Collected data
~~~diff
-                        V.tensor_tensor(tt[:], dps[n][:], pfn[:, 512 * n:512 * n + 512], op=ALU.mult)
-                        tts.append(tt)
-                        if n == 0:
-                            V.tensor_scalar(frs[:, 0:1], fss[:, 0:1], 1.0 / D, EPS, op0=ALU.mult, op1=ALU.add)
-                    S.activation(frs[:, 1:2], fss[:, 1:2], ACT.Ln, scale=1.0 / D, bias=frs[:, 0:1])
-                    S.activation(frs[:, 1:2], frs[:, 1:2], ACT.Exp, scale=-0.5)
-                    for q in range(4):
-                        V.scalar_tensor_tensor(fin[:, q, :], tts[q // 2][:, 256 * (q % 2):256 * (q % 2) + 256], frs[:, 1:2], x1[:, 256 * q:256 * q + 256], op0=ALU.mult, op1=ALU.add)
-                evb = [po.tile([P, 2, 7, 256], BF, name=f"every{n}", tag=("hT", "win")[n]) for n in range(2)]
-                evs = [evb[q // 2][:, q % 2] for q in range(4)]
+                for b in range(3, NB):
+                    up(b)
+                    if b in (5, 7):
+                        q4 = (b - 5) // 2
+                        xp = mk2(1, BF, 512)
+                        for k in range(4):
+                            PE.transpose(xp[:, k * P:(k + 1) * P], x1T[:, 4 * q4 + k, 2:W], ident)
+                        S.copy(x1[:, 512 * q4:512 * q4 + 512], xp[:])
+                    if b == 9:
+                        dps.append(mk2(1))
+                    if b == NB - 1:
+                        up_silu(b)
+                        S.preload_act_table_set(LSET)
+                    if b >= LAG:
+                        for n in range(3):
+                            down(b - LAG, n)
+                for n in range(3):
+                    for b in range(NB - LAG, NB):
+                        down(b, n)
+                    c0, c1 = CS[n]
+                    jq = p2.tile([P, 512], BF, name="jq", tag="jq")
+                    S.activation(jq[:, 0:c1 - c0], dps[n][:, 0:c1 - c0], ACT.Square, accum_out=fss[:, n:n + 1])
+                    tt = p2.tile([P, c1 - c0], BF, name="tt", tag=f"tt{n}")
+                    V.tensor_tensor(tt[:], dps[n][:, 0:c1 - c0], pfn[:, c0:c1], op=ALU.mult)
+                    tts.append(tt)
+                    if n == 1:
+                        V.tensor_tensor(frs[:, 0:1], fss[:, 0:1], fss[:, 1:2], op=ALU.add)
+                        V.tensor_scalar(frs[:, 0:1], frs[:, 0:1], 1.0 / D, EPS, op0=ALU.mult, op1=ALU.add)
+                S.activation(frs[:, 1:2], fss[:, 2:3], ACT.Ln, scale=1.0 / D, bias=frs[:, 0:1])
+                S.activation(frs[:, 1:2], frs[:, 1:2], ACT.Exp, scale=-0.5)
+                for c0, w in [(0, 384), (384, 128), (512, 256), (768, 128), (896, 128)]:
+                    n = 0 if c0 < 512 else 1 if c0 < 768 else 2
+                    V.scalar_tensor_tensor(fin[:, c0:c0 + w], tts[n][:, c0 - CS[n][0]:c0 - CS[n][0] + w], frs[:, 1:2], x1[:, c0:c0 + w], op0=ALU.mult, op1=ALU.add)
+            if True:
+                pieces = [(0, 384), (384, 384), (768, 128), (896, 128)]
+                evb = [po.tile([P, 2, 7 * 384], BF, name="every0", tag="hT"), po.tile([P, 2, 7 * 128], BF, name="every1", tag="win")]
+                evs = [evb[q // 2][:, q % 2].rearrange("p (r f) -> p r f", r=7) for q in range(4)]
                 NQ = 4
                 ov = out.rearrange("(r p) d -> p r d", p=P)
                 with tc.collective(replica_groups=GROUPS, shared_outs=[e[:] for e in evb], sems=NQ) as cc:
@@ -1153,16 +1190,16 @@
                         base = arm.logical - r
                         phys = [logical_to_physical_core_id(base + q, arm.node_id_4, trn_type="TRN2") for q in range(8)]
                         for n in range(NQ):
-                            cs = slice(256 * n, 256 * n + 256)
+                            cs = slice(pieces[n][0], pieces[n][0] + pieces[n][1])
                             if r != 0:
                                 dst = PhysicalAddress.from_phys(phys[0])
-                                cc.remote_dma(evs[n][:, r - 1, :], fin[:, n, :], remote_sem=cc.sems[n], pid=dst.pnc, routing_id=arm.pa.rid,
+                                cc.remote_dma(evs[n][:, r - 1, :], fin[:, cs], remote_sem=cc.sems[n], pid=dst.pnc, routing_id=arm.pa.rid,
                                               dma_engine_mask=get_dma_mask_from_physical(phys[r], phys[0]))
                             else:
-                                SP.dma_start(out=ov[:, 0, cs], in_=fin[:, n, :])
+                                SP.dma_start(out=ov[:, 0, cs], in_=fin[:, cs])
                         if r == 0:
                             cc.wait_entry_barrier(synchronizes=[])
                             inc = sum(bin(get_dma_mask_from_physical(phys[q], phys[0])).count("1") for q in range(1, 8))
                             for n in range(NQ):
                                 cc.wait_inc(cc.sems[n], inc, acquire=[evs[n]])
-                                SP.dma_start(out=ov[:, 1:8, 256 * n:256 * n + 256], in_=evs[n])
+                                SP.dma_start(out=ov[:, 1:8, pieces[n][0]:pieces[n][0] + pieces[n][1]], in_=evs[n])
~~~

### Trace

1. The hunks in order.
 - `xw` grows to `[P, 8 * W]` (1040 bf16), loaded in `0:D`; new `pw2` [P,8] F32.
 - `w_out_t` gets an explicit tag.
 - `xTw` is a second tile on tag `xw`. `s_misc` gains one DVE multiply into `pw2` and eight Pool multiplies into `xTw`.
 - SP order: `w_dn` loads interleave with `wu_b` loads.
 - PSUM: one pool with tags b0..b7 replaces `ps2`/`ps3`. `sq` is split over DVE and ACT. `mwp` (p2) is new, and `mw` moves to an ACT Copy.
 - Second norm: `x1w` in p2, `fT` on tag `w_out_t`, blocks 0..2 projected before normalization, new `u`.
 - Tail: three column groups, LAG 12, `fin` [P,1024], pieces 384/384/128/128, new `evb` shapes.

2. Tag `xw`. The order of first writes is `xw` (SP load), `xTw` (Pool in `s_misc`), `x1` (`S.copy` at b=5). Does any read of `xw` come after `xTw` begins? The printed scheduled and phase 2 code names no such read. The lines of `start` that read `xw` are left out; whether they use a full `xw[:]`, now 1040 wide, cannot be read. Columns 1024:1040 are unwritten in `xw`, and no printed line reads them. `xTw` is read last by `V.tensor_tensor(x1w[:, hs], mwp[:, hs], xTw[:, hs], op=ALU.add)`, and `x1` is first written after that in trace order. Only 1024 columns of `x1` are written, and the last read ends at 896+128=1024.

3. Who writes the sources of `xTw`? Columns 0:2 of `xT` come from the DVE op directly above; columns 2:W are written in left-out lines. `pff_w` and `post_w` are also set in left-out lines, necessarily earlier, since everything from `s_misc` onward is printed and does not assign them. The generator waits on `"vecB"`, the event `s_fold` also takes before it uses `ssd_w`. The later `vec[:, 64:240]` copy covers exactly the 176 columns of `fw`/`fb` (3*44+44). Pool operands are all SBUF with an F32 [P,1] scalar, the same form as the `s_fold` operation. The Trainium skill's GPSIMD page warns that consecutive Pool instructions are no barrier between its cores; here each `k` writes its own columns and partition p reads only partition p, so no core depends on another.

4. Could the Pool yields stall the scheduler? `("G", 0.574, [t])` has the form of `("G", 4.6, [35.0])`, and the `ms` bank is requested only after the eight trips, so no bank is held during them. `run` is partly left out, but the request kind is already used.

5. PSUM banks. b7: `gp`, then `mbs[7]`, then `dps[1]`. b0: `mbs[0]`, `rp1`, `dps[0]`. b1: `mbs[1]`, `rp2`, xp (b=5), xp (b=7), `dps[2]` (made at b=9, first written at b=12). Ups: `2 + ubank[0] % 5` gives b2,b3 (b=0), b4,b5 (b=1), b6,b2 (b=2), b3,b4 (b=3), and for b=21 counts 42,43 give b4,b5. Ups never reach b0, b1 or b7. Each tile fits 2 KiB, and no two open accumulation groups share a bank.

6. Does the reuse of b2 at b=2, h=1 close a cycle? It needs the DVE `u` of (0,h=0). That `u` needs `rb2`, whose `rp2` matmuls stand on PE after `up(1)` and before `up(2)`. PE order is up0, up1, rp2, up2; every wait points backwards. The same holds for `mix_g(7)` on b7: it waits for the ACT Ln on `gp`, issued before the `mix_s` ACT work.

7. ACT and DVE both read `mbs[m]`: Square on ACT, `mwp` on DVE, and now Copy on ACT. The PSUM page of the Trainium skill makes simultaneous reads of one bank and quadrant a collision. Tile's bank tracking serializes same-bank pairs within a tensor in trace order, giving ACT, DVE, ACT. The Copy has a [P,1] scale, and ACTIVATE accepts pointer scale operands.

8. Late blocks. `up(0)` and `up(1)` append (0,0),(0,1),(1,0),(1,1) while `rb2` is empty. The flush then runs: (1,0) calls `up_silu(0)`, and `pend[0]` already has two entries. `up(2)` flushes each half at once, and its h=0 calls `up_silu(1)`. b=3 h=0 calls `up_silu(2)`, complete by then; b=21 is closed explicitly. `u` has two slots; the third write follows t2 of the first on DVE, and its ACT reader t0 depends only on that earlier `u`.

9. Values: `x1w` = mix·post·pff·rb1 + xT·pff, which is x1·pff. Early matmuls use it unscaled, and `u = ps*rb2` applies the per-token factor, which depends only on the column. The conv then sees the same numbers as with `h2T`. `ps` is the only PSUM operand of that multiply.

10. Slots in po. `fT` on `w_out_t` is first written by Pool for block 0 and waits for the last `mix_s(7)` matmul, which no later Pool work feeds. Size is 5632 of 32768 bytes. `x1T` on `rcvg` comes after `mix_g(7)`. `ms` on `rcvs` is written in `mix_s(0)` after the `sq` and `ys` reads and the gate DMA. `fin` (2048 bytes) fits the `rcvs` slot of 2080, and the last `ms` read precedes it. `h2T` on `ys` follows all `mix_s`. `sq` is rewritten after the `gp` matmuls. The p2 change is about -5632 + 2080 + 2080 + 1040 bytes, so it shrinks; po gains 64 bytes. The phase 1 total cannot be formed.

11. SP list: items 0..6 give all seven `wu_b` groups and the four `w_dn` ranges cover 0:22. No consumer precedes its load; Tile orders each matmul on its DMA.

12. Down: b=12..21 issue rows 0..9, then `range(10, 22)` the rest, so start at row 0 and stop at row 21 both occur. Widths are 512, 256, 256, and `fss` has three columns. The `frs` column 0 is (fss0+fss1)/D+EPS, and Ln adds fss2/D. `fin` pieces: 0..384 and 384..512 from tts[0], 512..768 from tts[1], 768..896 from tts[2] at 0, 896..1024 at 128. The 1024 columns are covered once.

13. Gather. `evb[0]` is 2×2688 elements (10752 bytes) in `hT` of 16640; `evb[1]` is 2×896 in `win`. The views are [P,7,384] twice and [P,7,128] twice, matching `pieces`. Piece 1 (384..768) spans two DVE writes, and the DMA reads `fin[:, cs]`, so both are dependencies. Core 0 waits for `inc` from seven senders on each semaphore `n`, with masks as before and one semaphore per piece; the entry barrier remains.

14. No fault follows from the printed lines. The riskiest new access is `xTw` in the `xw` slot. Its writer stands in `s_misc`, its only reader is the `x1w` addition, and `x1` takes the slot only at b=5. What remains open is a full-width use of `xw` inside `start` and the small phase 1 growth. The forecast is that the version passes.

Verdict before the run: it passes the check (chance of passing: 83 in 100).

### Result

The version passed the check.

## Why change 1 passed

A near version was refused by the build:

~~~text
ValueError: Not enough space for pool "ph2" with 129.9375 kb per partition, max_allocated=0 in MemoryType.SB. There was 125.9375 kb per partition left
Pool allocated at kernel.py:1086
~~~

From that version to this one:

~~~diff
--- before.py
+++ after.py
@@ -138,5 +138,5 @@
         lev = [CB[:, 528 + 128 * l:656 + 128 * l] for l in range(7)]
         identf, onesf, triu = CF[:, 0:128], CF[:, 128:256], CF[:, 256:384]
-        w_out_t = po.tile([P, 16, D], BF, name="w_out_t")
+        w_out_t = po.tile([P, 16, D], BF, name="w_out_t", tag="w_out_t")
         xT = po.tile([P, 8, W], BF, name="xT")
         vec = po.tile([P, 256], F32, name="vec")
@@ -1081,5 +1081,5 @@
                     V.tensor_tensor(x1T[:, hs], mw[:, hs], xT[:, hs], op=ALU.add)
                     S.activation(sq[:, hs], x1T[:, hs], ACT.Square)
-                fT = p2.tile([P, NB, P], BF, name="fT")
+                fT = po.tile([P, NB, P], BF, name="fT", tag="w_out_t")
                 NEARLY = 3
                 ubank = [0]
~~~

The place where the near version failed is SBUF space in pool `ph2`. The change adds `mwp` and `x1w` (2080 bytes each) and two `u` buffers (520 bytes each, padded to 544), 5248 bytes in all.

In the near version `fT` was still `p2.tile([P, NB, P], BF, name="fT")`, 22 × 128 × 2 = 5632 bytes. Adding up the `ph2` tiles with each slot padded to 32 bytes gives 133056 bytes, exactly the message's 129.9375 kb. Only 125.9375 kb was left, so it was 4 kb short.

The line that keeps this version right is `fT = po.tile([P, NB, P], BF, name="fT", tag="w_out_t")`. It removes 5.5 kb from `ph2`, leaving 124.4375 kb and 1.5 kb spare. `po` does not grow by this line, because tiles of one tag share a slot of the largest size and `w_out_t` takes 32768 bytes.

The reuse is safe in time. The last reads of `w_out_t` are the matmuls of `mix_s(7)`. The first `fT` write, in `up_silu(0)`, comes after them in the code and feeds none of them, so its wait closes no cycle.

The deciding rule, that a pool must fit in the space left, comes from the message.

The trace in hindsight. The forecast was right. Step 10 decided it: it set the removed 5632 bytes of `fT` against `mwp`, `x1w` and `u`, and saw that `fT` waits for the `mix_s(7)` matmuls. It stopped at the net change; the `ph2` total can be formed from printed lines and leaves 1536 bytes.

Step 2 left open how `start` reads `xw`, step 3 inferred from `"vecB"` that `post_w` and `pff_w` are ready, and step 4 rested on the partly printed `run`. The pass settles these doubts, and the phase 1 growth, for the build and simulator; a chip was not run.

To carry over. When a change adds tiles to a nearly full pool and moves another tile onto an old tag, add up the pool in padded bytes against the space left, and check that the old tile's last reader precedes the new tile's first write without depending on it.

### What the exercise asks
Your answer must consist solely of the lines above between the line holding "blocks 0..2 projected" and the line holding "4. Could the", inclusive, copied exactly.

### Task output
 - Second norm: `x1w` in p2, `fT` on tag `w_out_t`, blocks 0..2 projected before normalization, new `u`.
 - Tail: three column groups, LAG 12, `fin` [P,1024], pieces 384/384/128/128, new `evb` shapes.

2. Tag `xw`. The order of first writes is `xw` (SP load), `xTw` (Pool in `s_misc`), `x1` (`S.copy` at b=5). Does any read of `xw` come after `xTw` begins? The printed scheduled and phase 2 code names no such read. The lines of `start` that read `xw` are left out; whether they use a full `xw[:]`, now 1040 wide, cannot be read. Columns 1024:1040 are unwritten in `xw`, and no printed line reads them. `xTw` is read last by `V.tensor_tensor(x1w[:, hs], mwp[:, hs], xTw[:, hs], op=ALU.add)`, and `x1` is first written after that in trace order. Only 1024 columns of `x1` are written, and the last read ends at 896+128=1024.

3. Who writes the sources of `xTw`? Columns 0:2 of `xT` come from the DVE op directly above; columns 2:W are written in left-out lines. `pff_w` and `post_w` are also set in left-out lines, necessarily earlier, since everything from `s_misc` onward is printed and does not assign them. The generator waits on `"vecB"`, the event `s_fold` also takes before it uses `ssd_w`. The later `vec[:, 64:240]` copy covers exactly the 176 columns of `fw`/`fb` (3*44+44). Pool operands are all SBUF with an F32 [P,1] scalar, the same form as the `s_fold` operation. The Trainium skill's GPSIMD page warns that consecutive Pool instructions are no barrier between its cores; here each `k` writes its own columns and partition p reads only partition p, so no core depends on another.

4. Could the Pool yields stall the scheduler? `("G", 0.574, [t])` has the form of `("G", 4.6, [35.0])`, and the `ms` bank is requested only after the eight trips, so no bank is held during them. `run` is partly left out, but the request kind is already used.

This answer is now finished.